- [Dataset excerpts]
━━━━━━━━━━━━━━━━

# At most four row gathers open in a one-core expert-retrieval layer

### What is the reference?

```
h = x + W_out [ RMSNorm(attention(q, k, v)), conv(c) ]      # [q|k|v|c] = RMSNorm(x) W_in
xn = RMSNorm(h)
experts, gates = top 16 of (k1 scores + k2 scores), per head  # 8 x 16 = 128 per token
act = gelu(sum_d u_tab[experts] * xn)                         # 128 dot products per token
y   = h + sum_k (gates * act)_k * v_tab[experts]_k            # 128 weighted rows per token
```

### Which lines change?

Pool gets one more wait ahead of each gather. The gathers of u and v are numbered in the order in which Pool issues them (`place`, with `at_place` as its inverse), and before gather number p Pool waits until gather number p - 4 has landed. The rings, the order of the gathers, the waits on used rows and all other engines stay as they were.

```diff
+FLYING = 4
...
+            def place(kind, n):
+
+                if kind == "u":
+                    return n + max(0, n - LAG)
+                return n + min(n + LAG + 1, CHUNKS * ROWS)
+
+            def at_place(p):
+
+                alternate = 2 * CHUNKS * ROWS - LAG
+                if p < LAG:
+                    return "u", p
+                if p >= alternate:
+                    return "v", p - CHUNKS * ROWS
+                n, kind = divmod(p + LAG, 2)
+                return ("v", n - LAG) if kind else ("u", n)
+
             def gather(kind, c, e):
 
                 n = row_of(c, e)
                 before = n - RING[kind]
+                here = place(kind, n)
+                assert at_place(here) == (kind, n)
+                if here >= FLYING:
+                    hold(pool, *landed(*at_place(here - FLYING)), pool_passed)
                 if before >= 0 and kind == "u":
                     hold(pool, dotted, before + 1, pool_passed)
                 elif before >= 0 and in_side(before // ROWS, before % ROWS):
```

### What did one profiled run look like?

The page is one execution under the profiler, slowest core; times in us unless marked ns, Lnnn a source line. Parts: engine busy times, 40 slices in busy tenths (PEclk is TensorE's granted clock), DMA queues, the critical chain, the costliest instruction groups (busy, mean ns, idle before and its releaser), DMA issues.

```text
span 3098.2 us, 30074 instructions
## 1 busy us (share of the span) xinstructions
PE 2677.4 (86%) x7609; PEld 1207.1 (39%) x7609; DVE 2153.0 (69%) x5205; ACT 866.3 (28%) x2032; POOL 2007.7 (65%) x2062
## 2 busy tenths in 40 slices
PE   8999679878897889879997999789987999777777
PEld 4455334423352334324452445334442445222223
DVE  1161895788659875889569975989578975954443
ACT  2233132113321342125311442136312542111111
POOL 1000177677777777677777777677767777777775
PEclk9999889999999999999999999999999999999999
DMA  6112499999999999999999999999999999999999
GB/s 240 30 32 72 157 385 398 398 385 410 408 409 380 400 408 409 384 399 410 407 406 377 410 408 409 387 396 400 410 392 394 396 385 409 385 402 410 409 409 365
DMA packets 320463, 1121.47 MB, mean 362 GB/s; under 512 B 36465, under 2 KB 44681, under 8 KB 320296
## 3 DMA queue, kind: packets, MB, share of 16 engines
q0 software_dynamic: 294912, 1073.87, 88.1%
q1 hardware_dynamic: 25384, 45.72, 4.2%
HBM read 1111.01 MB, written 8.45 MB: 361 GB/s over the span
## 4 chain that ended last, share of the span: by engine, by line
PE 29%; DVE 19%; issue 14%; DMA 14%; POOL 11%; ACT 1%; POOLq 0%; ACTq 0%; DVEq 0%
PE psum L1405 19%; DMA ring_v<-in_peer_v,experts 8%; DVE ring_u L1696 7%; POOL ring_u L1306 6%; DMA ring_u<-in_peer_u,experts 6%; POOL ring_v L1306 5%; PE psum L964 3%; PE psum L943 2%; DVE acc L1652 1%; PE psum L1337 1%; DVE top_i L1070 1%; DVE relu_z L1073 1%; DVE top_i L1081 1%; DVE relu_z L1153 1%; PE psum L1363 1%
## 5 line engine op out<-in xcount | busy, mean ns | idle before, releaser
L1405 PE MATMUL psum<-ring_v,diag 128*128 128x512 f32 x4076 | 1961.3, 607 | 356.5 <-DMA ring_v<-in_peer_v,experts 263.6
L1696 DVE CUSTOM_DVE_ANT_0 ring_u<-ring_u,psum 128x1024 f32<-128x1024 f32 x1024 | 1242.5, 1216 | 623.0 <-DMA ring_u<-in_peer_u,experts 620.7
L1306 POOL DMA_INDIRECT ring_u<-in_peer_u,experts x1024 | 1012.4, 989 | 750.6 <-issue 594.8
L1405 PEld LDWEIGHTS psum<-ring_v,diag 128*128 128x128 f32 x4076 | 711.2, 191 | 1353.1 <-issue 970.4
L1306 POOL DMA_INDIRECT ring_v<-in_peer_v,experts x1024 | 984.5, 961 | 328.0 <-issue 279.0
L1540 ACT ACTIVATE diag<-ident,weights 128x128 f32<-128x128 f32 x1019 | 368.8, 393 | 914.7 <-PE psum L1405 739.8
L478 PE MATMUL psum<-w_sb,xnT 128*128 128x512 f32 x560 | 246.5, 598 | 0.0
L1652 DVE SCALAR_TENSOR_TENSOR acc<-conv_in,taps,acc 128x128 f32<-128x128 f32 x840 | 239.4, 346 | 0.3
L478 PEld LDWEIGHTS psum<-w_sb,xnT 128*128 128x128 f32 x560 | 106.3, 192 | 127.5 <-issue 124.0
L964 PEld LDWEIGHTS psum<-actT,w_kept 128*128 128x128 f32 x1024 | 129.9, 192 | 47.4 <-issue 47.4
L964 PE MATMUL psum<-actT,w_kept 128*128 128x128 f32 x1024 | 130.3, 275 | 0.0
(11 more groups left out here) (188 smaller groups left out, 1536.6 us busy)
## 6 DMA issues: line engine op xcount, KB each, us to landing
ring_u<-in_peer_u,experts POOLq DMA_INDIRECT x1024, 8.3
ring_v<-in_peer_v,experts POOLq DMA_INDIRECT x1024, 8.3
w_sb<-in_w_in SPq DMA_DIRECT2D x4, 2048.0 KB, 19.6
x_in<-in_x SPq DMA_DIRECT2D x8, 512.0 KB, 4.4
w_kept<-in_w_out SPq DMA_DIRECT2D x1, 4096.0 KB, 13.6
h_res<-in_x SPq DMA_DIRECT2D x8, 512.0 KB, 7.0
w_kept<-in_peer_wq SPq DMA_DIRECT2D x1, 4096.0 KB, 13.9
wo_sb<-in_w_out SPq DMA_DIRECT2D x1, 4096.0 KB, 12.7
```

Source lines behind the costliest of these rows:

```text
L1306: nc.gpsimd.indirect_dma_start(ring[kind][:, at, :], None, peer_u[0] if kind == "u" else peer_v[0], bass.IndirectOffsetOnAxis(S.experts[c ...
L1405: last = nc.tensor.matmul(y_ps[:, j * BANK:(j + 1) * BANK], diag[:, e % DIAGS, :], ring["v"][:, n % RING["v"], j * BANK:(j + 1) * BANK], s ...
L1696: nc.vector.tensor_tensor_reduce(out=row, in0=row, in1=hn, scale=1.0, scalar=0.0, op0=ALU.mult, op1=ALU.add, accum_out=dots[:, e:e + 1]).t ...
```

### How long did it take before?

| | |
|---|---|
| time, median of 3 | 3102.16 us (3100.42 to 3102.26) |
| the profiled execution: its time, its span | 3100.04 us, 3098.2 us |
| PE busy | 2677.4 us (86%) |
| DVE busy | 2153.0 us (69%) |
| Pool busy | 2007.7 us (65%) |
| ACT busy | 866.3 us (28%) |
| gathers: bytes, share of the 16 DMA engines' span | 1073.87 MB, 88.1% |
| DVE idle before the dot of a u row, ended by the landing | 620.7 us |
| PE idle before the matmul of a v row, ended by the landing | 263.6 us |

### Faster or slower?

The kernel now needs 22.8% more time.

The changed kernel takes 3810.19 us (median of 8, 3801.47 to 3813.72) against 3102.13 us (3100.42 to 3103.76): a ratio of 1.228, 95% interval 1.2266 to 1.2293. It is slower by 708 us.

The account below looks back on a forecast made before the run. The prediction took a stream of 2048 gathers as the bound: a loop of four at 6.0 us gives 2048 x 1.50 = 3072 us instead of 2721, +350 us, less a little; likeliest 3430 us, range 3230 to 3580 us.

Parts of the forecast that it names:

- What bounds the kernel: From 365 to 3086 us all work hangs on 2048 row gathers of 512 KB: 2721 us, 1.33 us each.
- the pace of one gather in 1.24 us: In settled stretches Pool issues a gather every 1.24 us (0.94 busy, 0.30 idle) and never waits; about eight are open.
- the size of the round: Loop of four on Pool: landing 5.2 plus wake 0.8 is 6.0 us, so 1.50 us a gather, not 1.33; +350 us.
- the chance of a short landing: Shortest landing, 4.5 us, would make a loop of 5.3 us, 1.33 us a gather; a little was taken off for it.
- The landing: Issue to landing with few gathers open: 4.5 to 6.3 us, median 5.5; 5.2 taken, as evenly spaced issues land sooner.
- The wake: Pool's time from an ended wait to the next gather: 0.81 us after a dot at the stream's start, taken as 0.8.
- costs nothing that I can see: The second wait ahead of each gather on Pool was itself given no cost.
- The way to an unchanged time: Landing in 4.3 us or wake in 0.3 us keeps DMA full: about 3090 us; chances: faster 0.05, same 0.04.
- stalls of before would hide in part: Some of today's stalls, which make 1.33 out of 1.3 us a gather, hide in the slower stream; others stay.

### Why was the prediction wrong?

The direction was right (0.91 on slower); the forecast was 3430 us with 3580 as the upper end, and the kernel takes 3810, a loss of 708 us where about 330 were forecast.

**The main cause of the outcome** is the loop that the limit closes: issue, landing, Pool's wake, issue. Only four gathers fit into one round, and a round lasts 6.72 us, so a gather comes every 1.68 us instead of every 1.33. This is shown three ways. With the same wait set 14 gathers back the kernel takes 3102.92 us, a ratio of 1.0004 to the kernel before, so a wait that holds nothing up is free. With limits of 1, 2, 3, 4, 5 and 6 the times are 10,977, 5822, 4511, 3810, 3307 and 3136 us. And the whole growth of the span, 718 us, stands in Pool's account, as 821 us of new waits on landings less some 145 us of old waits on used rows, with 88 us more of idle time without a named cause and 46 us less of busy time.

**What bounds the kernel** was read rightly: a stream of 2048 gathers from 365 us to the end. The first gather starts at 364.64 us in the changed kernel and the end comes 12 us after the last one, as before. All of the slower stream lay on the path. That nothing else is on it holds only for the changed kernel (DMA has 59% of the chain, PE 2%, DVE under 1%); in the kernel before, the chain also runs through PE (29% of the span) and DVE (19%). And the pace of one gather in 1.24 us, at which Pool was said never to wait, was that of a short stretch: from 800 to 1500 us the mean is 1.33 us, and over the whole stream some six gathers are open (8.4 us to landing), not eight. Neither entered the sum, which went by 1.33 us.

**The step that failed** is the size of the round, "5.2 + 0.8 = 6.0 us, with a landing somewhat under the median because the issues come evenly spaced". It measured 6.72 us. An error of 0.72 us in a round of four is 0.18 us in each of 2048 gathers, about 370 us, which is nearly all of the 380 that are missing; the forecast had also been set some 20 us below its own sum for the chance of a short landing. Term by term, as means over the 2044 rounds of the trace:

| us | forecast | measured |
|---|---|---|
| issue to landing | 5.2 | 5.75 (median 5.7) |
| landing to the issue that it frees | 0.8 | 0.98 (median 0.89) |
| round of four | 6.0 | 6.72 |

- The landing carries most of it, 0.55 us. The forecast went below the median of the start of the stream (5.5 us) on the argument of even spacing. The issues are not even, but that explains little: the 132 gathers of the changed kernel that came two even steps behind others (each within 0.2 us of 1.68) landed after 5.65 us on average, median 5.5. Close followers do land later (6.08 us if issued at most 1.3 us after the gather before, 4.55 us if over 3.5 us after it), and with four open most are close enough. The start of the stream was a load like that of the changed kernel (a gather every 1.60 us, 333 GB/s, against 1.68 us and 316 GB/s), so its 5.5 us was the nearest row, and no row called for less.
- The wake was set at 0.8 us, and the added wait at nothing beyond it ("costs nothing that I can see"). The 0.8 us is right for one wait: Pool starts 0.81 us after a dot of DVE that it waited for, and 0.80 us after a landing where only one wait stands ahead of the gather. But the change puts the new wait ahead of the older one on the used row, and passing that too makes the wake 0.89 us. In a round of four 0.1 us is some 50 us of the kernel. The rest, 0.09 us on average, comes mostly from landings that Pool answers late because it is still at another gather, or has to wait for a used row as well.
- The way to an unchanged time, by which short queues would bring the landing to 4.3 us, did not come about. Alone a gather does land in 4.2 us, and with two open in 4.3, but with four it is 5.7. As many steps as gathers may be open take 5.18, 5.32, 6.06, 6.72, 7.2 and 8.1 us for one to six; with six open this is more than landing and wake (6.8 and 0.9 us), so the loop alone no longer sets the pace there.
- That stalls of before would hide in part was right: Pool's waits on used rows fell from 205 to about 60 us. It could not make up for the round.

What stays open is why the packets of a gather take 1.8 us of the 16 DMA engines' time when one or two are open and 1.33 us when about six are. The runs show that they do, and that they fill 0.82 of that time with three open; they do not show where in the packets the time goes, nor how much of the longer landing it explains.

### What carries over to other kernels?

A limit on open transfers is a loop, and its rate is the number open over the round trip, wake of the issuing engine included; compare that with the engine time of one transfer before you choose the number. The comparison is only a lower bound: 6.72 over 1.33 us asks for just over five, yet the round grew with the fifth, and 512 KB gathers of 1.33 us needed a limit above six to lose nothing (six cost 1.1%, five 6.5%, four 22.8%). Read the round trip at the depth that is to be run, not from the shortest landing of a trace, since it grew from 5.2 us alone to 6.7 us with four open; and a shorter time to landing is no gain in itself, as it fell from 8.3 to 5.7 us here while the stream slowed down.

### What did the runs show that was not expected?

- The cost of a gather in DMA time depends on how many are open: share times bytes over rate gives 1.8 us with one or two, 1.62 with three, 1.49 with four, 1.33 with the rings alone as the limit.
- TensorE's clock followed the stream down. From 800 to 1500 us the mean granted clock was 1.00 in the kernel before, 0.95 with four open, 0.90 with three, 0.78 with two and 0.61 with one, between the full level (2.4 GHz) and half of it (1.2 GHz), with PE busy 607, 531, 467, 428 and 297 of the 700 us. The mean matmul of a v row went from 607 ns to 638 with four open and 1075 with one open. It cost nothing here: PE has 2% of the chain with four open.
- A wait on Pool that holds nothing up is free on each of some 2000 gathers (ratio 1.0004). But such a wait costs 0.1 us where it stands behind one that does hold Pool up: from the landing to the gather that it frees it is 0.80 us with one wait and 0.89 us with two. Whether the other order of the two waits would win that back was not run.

━━━━━━━━━━━━━━━━

- [Work to be completed]
Could you reproduce exactly the lines of the entries above, from the one with "- the chance" through the one with "The direction was", and nothing else?

- [Solution to the exercise]
- the chance of a short landing: Shortest landing, 4.5 us, would make a loop of 5.3 us, 1.33 us a gather; a little was taken off for it.
- The landing: Issue to landing with few gathers open: 4.5 to 6.3 us, median 5.5; 5.2 taken, as evenly spaced issues land sooner.
- The wake: Pool's time from an ended wait to the next gather: 0.81 us after a dot at the stream's start, taken as 0.8.
- costs nothing that I can see: The second wait ahead of each gather on Pool was itself given no cost.
- The way to an unchanged time: Landing in 4.3 us or wake in 0.3 us keeps DMA full: about 3090 us; chances: faster 0.05, same 0.04.
- stalls of before would hide in part: Some of today's stalls, which make 1.33 out of 1.3 us a gather, hide in the slower stream; others stay.

### Why was the prediction wrong?

The direction was right (0.91 on slower); the forecast was 3430 us with 3580 as the upper end, and the kernel takes 3810, a loss of 708 us where about 330 were forecast.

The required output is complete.